/---
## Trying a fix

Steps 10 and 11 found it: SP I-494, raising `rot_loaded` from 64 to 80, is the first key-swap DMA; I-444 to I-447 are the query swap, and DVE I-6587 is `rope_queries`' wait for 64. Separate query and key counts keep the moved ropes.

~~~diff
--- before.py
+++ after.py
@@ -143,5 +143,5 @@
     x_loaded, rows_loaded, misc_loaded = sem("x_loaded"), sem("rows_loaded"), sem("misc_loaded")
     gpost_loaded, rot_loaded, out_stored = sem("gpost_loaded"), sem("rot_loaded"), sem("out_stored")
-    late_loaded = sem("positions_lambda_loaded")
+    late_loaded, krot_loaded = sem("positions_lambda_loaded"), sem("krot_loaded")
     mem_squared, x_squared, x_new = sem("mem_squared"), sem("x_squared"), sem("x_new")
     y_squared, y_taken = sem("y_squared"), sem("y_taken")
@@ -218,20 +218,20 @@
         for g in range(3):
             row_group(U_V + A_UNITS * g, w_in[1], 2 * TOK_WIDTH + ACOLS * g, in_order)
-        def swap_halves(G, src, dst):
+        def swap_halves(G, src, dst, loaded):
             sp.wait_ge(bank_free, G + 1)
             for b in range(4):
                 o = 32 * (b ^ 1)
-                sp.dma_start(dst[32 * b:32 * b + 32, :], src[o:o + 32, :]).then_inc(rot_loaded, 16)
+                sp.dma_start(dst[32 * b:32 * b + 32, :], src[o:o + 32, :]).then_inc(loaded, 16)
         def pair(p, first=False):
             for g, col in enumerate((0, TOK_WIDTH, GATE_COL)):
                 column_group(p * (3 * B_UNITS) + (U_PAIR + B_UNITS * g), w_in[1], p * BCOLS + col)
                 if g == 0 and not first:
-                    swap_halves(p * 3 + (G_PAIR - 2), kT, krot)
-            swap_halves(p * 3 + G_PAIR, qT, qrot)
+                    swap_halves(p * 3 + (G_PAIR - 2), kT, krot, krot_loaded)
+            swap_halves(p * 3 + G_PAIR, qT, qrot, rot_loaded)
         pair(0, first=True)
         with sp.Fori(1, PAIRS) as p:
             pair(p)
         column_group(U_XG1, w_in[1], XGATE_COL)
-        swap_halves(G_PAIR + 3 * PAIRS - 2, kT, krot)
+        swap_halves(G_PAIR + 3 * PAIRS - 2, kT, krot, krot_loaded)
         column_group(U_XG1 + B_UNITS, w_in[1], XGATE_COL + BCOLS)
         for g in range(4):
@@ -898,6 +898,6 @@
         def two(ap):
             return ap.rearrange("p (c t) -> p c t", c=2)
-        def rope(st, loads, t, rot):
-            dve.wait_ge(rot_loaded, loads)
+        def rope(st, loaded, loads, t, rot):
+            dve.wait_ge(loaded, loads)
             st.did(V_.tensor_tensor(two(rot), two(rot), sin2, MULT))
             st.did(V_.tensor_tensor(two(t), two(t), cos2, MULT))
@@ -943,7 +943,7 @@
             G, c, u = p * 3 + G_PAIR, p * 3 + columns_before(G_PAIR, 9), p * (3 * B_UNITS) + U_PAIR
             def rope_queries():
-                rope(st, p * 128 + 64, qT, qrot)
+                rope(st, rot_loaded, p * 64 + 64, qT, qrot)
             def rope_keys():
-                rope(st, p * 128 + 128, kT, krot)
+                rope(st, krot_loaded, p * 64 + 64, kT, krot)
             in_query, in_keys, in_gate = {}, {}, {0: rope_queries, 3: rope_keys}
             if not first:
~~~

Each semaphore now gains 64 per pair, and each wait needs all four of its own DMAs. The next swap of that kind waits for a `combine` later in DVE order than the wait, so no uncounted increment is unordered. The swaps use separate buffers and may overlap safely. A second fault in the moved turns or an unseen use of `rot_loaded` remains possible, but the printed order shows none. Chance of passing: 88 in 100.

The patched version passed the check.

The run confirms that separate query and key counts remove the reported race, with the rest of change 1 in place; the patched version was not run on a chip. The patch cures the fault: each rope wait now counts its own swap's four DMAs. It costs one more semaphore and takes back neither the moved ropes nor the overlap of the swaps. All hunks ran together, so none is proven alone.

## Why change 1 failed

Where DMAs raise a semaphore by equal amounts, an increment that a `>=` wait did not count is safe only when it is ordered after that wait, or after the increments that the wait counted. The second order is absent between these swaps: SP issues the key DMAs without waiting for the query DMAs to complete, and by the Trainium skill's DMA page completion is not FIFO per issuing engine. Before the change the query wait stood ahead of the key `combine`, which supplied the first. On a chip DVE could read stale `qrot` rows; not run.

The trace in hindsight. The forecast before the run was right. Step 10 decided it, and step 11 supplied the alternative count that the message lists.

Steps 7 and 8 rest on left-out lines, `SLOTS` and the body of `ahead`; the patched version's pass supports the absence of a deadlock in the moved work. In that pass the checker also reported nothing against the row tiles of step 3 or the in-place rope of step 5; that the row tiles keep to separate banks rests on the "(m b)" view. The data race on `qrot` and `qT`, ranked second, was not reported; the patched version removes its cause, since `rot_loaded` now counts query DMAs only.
\---
/---
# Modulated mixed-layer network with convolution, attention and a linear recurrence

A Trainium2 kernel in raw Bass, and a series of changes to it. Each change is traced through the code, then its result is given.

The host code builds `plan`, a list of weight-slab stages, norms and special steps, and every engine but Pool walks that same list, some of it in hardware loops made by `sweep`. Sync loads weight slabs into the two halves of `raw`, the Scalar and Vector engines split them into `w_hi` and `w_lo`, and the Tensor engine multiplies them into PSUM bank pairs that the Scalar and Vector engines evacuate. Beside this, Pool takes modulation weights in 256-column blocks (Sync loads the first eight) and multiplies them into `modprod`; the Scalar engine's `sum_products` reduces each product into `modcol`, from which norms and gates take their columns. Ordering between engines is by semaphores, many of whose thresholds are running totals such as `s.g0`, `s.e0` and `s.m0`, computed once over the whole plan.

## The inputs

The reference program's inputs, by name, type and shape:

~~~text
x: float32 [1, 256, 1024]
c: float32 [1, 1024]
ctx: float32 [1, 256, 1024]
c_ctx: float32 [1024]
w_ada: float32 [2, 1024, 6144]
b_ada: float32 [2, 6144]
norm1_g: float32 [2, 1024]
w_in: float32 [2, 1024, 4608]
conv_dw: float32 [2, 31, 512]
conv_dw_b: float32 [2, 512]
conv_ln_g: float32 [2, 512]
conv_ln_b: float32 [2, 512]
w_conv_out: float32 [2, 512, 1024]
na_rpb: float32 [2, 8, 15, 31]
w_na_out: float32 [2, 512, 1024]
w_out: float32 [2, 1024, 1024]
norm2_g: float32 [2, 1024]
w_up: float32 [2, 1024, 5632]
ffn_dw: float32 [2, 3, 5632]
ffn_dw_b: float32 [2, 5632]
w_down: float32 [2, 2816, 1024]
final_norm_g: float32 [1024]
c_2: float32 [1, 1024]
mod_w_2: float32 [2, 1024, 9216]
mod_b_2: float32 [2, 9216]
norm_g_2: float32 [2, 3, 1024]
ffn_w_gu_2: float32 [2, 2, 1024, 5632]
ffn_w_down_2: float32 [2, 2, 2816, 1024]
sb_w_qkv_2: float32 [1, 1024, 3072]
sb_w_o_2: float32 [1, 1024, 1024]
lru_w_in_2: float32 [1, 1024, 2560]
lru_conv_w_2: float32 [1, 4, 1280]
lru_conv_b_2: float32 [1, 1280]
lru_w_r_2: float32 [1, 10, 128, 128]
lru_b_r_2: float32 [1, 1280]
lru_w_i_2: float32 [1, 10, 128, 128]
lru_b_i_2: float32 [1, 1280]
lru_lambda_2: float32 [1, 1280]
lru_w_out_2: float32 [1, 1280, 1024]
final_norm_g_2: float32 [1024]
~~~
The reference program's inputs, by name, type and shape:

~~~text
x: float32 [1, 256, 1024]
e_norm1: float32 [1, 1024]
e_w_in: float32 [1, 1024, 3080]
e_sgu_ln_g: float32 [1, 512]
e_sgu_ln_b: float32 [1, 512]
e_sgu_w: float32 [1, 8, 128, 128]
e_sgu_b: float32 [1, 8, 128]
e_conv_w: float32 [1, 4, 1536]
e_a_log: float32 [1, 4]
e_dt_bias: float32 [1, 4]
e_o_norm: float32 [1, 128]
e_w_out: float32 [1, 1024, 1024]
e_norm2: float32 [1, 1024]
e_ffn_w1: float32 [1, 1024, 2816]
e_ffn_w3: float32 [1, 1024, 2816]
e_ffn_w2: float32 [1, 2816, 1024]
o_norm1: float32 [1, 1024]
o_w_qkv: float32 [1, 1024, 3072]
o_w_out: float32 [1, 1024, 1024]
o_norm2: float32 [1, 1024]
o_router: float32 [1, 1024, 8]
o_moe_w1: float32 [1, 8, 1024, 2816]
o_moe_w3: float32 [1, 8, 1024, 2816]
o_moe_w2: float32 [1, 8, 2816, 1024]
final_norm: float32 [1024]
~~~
\---
/---
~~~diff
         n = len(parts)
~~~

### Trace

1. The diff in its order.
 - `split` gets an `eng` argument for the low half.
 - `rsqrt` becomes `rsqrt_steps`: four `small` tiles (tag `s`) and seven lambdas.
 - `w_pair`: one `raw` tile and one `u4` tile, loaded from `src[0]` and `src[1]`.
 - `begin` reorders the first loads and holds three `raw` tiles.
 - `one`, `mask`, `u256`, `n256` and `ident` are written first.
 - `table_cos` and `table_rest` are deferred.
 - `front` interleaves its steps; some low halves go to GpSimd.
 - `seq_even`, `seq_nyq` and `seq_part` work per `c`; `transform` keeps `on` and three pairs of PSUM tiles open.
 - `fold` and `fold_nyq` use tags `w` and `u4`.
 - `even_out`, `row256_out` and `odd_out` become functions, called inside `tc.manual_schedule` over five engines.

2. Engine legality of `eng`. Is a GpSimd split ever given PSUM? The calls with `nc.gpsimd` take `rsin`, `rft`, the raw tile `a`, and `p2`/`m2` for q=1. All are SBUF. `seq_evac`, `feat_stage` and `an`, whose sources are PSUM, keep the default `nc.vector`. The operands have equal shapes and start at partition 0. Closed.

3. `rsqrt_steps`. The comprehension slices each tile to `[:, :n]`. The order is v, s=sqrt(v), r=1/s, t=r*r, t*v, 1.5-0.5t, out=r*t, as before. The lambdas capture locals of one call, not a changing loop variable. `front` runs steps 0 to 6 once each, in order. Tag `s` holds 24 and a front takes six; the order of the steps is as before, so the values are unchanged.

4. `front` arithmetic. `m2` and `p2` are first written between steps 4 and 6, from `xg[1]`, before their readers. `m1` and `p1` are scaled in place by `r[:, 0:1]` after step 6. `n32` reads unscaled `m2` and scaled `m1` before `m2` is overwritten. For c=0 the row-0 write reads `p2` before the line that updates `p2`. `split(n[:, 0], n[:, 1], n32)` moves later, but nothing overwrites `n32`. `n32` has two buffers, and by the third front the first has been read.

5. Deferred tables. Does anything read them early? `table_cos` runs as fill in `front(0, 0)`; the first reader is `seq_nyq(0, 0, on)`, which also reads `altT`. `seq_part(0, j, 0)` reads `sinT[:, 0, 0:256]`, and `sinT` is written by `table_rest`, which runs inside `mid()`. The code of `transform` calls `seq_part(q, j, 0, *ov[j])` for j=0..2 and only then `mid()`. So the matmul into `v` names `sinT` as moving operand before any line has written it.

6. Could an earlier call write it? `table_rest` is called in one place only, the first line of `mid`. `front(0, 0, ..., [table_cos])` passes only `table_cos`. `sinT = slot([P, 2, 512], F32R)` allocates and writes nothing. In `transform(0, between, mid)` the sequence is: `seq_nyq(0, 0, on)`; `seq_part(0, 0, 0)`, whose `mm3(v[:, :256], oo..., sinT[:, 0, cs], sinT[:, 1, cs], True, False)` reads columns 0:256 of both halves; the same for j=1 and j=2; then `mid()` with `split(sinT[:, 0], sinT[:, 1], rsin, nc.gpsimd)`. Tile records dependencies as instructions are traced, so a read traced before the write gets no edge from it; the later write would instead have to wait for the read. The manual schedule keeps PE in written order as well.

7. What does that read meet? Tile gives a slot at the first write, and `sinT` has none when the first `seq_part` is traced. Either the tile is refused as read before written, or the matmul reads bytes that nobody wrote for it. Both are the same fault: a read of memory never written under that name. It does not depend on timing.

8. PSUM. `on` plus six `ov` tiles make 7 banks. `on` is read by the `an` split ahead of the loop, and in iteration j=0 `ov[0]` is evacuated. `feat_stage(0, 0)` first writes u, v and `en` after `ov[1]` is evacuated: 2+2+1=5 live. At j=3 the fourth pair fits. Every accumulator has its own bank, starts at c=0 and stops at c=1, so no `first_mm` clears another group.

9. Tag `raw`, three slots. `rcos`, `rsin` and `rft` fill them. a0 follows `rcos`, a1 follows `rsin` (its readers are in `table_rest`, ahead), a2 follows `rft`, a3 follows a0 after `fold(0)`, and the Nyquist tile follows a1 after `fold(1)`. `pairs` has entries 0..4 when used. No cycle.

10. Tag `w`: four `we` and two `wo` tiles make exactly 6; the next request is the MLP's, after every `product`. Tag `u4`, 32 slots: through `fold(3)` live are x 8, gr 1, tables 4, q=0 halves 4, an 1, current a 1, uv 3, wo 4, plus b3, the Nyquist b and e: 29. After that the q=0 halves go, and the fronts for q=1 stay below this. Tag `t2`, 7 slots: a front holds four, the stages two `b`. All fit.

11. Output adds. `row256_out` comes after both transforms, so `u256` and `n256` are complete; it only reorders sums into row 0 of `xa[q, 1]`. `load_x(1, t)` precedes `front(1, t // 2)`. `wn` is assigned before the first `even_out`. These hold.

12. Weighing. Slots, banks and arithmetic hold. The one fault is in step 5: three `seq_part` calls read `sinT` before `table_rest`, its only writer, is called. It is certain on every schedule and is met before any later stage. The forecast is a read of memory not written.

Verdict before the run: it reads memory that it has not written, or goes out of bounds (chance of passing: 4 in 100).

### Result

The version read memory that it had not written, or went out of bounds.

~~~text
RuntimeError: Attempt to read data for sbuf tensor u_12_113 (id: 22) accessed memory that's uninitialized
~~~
\---
◆ **Activity**
After reading the entries above, state the number of lines that contain the word "live", adding nothing else.

◆ **Response**
2